▶ _INSTRUCTIONS TO FOLLOW_
Lines to be reproduced exactly: the one that holds "s5_c_im: float32 [1, 32, 16, 64]" and all those after it through the end of the data. Include no others.

-------- RAW DATA

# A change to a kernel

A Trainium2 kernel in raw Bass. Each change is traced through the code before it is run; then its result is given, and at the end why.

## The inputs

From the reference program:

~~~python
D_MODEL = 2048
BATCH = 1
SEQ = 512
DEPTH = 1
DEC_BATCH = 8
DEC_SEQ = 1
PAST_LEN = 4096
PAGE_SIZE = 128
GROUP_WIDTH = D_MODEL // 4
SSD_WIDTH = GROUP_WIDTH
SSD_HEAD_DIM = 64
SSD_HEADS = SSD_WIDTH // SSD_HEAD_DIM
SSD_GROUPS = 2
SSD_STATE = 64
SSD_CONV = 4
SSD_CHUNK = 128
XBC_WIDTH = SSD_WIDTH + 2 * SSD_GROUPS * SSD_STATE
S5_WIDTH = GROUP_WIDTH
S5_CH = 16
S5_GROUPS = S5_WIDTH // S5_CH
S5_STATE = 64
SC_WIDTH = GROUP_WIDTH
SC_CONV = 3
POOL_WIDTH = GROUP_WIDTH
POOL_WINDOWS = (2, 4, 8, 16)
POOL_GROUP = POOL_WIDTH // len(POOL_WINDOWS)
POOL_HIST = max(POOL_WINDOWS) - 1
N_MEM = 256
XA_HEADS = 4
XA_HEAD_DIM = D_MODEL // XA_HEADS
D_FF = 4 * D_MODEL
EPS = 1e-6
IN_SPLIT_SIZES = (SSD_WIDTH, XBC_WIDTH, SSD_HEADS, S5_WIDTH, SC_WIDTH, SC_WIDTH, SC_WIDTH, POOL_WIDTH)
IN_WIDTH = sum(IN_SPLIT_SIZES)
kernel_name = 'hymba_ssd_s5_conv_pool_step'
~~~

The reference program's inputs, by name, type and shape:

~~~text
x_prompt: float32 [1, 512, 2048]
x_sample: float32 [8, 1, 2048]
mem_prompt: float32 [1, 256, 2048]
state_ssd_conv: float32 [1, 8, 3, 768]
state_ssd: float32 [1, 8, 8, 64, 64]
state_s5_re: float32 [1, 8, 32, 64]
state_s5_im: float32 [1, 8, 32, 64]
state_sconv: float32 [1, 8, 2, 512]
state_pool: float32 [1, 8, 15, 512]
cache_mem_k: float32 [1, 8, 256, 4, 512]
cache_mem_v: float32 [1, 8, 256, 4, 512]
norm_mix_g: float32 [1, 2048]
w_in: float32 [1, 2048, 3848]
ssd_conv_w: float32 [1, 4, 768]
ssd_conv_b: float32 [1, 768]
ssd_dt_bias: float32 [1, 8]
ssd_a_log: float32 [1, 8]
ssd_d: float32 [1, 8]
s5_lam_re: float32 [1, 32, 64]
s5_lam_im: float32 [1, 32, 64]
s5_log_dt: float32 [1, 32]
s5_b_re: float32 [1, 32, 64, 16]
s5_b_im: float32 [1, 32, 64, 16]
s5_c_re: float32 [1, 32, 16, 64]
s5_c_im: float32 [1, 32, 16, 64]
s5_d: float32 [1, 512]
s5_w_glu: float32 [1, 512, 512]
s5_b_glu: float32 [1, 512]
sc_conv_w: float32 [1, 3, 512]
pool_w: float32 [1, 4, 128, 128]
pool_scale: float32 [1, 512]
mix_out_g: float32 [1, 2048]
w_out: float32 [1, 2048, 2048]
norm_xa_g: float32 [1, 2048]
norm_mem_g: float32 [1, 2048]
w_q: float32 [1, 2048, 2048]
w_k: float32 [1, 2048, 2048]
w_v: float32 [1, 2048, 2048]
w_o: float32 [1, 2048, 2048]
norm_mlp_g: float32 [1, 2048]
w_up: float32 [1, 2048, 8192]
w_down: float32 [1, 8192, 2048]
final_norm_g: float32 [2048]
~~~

----------------

▶ _ANSWER TO THIS TASK_
s5_c_im: float32 [1, 32, 16, 64]
s5_d: float32 [1, 512]
s5_w_glu: float32 [1, 512, 512]
s5_b_glu: float32 [1, 512]
sc_conv_w: float32 [1, 3, 512]
pool_w: float32 [1, 4, 128, 128]
pool_scale: float32 [1, 512]
mix_out_g: float32 [1, 2048]
w_out: float32 [1, 2048, 2048]
norm_xa_g: float32 [1, 2048]
norm_mem_g: float32 [1, 2048]
w_q: float32 [1, 2048, 2048]
w_k: float32 [1, 2048, 2048]
w_v: float32 [1, 2048, 2048]
w_o: float32 [1, 2048, 2048]
norm_mlp_g: float32 [1, 2048]
w_up: float32 [1, 2048, 8192]
w_down: float32 [1, 8192, 2048]
final_norm_g: float32 [2048]
~~~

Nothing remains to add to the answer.